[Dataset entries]
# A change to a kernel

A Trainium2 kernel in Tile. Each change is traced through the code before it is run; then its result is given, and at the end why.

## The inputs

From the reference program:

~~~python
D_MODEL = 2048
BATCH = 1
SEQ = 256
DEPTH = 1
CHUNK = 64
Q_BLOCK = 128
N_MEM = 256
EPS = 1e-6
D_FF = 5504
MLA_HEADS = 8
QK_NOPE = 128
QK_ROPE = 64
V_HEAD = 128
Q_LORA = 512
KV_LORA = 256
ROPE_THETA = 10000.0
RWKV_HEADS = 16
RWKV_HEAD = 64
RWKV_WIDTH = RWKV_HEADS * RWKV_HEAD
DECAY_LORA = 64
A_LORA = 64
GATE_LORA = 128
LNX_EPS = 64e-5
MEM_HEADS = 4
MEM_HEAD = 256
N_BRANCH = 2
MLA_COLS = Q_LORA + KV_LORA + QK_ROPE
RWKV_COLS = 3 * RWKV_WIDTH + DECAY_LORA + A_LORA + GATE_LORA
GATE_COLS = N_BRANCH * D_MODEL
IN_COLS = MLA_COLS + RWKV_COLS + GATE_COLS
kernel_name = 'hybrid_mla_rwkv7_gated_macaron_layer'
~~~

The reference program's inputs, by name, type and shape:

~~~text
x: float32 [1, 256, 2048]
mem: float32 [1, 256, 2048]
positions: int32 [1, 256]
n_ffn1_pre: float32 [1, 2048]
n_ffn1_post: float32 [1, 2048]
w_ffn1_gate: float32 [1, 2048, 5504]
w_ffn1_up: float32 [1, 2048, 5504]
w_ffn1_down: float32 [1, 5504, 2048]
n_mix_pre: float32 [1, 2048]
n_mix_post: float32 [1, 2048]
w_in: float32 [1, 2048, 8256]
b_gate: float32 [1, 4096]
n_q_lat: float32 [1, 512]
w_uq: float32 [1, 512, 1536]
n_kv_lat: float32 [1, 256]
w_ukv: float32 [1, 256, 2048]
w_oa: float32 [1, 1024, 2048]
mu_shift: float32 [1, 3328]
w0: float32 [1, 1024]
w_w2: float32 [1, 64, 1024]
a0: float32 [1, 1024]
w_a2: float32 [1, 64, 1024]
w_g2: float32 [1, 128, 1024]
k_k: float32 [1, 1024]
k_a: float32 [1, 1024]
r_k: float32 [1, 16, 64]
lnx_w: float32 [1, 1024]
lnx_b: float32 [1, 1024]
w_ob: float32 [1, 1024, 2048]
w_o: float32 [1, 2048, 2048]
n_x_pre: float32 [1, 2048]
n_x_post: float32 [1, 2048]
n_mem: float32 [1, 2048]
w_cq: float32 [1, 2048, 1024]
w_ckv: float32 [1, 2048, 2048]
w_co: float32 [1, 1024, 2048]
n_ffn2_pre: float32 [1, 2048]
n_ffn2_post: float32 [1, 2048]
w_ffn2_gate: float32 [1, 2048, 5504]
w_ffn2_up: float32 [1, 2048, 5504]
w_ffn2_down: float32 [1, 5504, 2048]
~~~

■ PROBLEM REQUIREMENTS: From the entries above, print the lines beginning at the one with "n_mix_pre: float32 [1, 2048]" and stopping after the one with "w_ob: float32 [1, 1024, 2048]", exactly as written and with nothing else.

■ EXERCISE RESPONSE:
n_mix_pre: float32 [1, 2048]
n_mix_post: float32 [1, 2048]
w_in: float32 [1, 2048, 8256]
b_gate: float32 [1, 4096]
n_q_lat: float32 [1, 512]
w_uq: float32 [1, 512, 1536]
n_kv_lat: float32 [1, 256]
w_ukv: float32 [1, 256, 2048]
w_oa: float32 [1, 1024, 2048]
mu_shift: float32 [1, 3328]
w0: float32 [1, 1024]
w_w2: float32 [1, 64, 1024]
a0: float32 [1, 1024]
w_a2: float32 [1, 64, 1024]
w_g2: float32 [1, 128, 1024]
k_k: float32 [1, 1024]
k_a: float32 [1, 1024]
r_k: float32 [1, 16, 64]
lnx_w: float32 [1, 1024]
lnx_b: float32 [1, 1024]
w_ob: float32 [1, 1024, 2048]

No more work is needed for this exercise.